* Problem requirements
Filter the entries below, keeping only lines with "update".

Dataset excerpts
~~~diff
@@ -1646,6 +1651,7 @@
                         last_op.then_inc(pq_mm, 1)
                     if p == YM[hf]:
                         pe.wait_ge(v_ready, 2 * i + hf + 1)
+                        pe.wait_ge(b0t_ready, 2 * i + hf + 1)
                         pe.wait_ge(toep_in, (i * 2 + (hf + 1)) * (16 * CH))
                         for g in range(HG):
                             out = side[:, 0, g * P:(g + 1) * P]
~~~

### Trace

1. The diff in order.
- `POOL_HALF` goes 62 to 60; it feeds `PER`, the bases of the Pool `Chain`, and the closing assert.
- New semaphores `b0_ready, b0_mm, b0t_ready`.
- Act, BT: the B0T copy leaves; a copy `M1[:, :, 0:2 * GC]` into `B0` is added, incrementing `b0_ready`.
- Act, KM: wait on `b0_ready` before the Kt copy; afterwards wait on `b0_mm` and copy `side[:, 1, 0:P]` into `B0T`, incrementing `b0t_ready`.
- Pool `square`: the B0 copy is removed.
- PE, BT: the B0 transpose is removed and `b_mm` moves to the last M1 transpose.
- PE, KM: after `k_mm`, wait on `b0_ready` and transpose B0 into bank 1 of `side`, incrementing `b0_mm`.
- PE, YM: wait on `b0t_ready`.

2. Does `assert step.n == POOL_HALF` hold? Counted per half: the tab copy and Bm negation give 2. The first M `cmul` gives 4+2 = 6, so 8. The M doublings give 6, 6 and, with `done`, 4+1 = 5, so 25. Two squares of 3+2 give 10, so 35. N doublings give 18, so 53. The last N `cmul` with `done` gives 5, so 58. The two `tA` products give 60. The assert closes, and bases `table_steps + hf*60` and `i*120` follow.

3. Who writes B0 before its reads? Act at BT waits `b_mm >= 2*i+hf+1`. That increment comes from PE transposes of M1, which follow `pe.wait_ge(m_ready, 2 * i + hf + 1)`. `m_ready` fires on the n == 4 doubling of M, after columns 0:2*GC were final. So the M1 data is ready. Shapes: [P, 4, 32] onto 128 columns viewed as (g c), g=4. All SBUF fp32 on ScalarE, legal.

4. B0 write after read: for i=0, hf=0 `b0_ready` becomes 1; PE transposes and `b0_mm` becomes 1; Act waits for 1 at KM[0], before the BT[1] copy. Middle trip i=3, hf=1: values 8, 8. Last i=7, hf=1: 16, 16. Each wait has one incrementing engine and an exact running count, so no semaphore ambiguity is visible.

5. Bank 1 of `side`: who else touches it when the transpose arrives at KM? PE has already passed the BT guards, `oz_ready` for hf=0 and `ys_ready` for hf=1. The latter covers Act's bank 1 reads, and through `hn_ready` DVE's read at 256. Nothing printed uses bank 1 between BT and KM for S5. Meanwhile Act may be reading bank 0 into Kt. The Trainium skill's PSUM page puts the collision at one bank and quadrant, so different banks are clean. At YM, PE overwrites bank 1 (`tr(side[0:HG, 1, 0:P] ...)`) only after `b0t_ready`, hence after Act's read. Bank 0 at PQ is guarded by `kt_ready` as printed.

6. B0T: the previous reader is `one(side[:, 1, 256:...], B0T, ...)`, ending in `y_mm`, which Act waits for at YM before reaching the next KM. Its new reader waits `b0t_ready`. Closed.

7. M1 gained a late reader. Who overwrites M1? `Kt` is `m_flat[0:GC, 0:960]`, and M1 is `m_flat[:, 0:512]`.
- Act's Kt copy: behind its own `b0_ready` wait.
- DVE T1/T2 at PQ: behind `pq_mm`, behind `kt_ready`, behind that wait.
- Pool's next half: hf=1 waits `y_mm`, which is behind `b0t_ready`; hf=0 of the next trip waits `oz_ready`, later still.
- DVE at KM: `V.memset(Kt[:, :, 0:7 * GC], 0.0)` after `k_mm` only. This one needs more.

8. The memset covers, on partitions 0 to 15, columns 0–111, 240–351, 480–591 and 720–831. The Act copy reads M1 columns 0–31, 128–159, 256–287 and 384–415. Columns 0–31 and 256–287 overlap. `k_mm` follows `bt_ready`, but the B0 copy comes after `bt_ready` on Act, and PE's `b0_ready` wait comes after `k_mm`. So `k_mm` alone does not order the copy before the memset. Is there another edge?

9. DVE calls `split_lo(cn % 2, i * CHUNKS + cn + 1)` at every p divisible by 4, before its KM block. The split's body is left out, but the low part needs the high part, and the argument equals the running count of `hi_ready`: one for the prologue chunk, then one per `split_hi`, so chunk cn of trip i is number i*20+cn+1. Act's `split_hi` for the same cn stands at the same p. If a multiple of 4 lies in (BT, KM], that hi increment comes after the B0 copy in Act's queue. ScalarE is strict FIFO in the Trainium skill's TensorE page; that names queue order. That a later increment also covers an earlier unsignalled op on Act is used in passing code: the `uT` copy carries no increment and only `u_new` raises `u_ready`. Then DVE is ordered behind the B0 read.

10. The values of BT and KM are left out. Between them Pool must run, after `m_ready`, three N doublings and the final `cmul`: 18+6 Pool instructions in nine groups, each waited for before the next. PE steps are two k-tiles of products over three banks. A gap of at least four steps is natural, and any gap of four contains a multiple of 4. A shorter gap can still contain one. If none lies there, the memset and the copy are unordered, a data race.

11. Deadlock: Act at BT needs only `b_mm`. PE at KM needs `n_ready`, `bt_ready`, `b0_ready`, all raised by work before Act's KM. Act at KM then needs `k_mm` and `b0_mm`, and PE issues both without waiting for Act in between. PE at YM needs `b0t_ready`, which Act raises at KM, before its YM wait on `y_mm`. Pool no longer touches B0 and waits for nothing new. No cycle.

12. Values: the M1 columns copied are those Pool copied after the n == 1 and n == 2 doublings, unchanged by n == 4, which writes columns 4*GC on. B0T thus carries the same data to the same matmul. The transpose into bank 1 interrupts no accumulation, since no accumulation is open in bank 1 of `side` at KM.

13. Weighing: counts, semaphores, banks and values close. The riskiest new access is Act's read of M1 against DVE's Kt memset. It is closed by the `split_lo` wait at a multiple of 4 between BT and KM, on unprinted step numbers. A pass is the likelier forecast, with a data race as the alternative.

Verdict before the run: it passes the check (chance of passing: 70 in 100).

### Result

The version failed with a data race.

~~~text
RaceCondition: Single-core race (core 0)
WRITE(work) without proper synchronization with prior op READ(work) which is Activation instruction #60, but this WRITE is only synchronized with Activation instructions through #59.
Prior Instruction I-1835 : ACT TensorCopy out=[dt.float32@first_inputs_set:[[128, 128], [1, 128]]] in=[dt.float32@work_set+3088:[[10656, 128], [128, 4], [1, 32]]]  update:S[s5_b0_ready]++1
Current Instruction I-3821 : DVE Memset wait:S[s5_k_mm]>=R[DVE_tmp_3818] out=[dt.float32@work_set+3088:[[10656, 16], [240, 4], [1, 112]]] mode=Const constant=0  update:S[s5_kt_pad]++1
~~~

* Solution below
Prior Instruction I-1835 : ACT TensorCopy out=[dt.float32@first_inputs_set:[[128, 128], [1, 128]]] in=[dt.float32@work_set+3088:[[10656, 128], [128, 4], [1, 32]]]  update:S[s5_b0_ready]++1
Current Instruction I-3821 : DVE Memset wait:S[s5_k_mm]>=R[DVE_tmp_3818] out=[dt.float32@work_set+3088:[[10656, 16], [240, 4], [1, 112]]] mode=Const constant=0  update:S[s5_kt_pad]++1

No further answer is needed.